* PROBLEM REQUIREMENTS *
Pull every line with "reads" from the data below and copy it.

Stored items:
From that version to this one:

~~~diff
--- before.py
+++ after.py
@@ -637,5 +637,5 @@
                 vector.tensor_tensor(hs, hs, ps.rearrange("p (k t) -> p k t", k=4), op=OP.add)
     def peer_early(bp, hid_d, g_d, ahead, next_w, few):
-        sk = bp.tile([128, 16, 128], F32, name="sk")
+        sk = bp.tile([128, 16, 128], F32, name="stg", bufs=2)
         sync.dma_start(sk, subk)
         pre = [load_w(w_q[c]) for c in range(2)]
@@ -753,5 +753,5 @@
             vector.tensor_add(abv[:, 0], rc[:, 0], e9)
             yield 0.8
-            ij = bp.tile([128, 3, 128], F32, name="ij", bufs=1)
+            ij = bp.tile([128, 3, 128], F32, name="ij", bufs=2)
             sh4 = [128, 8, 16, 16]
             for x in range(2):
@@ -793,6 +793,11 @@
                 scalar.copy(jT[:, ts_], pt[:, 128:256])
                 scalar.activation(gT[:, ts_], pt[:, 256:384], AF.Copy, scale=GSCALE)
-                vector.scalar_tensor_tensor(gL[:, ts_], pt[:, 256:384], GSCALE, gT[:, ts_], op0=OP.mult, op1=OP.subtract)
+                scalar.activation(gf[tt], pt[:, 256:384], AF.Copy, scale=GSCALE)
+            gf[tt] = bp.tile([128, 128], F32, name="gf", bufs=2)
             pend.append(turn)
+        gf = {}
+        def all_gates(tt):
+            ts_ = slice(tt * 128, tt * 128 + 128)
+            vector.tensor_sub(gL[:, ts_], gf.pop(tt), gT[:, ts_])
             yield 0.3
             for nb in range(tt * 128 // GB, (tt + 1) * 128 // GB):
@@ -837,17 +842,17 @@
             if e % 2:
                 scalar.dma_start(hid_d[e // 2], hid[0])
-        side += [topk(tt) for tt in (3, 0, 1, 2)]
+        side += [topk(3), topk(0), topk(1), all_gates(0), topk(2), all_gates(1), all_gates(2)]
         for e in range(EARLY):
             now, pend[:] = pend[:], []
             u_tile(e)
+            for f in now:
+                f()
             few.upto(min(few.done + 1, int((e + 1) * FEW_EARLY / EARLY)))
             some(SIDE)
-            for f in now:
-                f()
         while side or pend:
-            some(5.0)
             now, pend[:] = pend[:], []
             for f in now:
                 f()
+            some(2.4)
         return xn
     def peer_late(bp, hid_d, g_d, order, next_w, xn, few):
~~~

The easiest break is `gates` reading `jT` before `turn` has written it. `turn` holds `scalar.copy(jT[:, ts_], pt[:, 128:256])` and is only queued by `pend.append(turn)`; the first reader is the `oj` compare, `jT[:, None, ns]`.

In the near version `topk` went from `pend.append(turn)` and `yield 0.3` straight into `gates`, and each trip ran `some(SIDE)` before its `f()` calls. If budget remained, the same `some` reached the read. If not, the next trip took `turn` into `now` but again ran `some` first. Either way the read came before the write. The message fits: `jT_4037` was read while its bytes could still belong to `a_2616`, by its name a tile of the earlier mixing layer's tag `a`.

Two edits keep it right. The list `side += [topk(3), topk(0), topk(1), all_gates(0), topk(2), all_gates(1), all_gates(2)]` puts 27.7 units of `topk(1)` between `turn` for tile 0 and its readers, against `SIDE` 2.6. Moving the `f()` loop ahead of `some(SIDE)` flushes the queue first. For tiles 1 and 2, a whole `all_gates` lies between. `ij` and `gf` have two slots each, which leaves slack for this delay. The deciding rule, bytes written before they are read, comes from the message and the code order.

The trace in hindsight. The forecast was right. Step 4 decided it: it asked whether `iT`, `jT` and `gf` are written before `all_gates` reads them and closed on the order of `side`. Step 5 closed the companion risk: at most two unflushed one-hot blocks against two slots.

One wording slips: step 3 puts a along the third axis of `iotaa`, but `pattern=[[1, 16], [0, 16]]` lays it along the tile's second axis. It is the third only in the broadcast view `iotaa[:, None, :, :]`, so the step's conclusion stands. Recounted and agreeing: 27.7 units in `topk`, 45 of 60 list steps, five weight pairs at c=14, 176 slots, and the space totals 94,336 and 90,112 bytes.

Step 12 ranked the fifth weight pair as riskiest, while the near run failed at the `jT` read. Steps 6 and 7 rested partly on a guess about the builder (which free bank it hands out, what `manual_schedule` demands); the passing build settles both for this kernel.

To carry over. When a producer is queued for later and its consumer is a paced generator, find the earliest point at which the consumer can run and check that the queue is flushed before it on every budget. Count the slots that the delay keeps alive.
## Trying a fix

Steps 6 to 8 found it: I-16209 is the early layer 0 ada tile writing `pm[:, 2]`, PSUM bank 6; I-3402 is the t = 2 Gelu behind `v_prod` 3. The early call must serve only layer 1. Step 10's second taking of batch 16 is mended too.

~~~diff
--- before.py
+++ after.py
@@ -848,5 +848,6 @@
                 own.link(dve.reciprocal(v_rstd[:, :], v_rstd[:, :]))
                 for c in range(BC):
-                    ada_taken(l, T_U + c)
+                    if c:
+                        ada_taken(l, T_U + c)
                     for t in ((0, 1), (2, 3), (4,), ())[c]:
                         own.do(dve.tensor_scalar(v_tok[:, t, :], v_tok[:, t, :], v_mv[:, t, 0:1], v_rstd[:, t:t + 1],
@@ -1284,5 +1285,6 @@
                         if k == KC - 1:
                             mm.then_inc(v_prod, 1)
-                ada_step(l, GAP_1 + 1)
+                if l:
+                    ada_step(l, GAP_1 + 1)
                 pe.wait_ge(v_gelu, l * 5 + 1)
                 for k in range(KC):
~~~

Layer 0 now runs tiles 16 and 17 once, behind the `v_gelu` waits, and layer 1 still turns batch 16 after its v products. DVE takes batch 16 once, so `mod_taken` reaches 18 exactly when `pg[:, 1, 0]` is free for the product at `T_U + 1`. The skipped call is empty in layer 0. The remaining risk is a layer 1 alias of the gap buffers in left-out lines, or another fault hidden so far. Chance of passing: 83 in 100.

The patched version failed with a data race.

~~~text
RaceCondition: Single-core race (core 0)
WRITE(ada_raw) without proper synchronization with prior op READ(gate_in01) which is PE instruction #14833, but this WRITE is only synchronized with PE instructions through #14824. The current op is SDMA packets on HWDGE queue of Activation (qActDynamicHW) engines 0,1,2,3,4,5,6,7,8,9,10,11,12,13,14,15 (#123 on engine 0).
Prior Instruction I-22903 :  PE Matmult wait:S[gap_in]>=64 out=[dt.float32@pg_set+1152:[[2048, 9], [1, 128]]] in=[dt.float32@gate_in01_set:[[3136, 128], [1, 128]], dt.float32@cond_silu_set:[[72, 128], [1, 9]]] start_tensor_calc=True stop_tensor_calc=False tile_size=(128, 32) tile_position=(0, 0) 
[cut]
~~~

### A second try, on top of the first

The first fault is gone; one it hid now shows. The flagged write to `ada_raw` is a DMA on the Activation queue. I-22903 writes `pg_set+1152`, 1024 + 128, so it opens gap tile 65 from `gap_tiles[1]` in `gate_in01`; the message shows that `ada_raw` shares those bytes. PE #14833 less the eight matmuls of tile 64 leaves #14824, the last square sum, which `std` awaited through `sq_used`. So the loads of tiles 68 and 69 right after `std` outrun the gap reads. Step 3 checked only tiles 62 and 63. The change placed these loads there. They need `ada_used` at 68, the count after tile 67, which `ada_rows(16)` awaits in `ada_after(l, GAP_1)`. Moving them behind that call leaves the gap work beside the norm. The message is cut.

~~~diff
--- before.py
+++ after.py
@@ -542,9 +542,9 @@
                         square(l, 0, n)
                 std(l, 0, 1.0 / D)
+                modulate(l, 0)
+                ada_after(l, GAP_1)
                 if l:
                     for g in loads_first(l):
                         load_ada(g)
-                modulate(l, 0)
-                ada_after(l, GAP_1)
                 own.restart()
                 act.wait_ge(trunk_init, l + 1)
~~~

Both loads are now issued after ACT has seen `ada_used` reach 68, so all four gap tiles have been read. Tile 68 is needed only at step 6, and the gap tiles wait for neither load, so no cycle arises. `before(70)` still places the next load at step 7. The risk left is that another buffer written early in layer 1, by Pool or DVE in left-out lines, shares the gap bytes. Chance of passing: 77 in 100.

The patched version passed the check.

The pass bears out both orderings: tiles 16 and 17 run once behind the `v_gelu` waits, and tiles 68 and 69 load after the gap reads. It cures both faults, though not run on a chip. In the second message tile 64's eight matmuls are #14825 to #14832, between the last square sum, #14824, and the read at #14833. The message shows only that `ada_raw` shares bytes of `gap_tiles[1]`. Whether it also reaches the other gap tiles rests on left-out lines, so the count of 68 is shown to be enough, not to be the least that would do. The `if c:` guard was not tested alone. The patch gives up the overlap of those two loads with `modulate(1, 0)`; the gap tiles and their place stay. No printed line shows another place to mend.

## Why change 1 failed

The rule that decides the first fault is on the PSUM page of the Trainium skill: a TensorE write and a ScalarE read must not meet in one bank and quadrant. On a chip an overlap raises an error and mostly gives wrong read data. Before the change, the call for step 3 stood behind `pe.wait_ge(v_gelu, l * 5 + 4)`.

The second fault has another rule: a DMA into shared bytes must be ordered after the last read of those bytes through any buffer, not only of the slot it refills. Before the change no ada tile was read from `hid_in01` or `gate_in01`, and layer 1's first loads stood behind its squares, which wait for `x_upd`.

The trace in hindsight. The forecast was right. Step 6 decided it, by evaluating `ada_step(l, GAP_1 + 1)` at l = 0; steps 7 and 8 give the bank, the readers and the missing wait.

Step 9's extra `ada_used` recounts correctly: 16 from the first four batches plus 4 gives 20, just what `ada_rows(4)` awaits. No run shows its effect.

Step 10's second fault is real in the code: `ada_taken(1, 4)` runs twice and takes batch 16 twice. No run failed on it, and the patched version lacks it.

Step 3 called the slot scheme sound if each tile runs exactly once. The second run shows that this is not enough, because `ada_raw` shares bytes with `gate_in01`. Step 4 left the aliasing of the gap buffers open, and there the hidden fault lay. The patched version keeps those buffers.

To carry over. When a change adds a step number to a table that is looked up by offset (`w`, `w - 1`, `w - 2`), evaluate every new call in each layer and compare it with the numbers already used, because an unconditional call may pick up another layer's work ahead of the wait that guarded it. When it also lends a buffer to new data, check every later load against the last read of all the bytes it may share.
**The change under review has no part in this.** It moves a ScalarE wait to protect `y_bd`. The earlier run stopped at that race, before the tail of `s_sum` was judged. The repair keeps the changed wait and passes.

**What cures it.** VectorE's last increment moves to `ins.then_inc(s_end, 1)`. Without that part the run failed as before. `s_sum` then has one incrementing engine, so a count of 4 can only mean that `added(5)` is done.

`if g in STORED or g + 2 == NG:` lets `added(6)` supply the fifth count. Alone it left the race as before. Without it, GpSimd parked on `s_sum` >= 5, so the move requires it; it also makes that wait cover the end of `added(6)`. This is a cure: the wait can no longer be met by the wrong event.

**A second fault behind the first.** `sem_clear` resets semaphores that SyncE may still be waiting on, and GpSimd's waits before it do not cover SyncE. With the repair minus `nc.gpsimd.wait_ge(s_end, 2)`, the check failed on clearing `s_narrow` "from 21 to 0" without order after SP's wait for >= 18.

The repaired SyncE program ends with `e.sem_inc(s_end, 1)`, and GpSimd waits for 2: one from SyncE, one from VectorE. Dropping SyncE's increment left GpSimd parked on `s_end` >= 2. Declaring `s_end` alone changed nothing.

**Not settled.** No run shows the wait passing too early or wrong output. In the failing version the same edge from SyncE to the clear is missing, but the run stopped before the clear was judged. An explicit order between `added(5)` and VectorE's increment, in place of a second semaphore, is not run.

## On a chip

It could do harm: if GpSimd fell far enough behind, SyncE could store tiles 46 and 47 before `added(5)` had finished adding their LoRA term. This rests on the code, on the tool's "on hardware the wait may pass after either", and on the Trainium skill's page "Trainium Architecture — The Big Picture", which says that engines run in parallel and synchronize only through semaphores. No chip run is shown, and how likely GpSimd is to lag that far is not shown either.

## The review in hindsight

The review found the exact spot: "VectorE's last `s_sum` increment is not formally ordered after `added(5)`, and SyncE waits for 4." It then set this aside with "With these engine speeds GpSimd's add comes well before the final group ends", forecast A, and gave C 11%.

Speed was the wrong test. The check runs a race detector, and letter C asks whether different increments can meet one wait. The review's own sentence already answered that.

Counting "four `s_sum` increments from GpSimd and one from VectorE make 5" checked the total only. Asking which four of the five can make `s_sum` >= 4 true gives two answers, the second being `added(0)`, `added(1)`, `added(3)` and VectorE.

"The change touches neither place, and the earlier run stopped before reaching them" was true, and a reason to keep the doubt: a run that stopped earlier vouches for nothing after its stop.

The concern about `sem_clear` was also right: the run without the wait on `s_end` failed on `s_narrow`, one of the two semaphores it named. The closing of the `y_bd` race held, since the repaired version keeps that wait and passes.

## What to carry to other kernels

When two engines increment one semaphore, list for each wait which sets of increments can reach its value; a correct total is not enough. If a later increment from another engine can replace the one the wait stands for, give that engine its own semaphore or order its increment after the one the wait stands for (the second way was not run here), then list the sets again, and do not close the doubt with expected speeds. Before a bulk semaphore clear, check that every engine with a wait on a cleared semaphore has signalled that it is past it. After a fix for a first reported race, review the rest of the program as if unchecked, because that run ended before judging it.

* RESULT BELOW *
The trace in hindsight. The forecast was right. Step 4 decided it: it asked whether `iT`, `jT` and `gf` are written before `all_gates` reads them and closed on the order of `side`. Step 5 closed the companion risk: at most two unflushed one-hot blocks against two slots.
The first fault is gone; one it hid now shows. The flagged write to `ada_raw` is a DMA on the Activation queue. I-22903 writes `pg_set+1152`, 1024 + 128, so it opens gap tile 65 from `gap_tiles[1]` in `gate_in01`; the message shows that `ada_raw` shares those bytes. PE #14833 less the eight matmuls of tile 64 leaves #14824, the last square sum, which `std` awaited through `sq_used`. So the loads of tiles 68 and 69 right after `std` outrun the gap reads. Step 3 checked only tiles 62 and 63. The change placed these loads there. They need `ada_used` at 68, the count after tile 67, which `ada_rows(16)` awaits in `ada_after(l, GAP_1)`. Moving them behind that call leaves the gap work beside the norm. The message is cut.
The pass bears out both orderings: tiles 16 and 17 run once behind the `v_gelu` waits, and tiles 68 and 69 load after the gap reads. It cures both faults, though not run on a chip. In the second message tile 64's eight matmuls are #14825 to #14832, between the last square sum, #14824, and the read at #14833. The message shows only that `ada_raw` shares bytes of `gap_tiles[1]`. Whether it also reaches the other gap tiles rests on left-out lines, so the count of 68 is shown to be enough, not to be the least that would do. The `if c:` guard was not tested alone. The patch gives up the overlap of those two loads with `modulate(1, 0)`; the gap tiles and their place stay. No printed line shows another place to mend.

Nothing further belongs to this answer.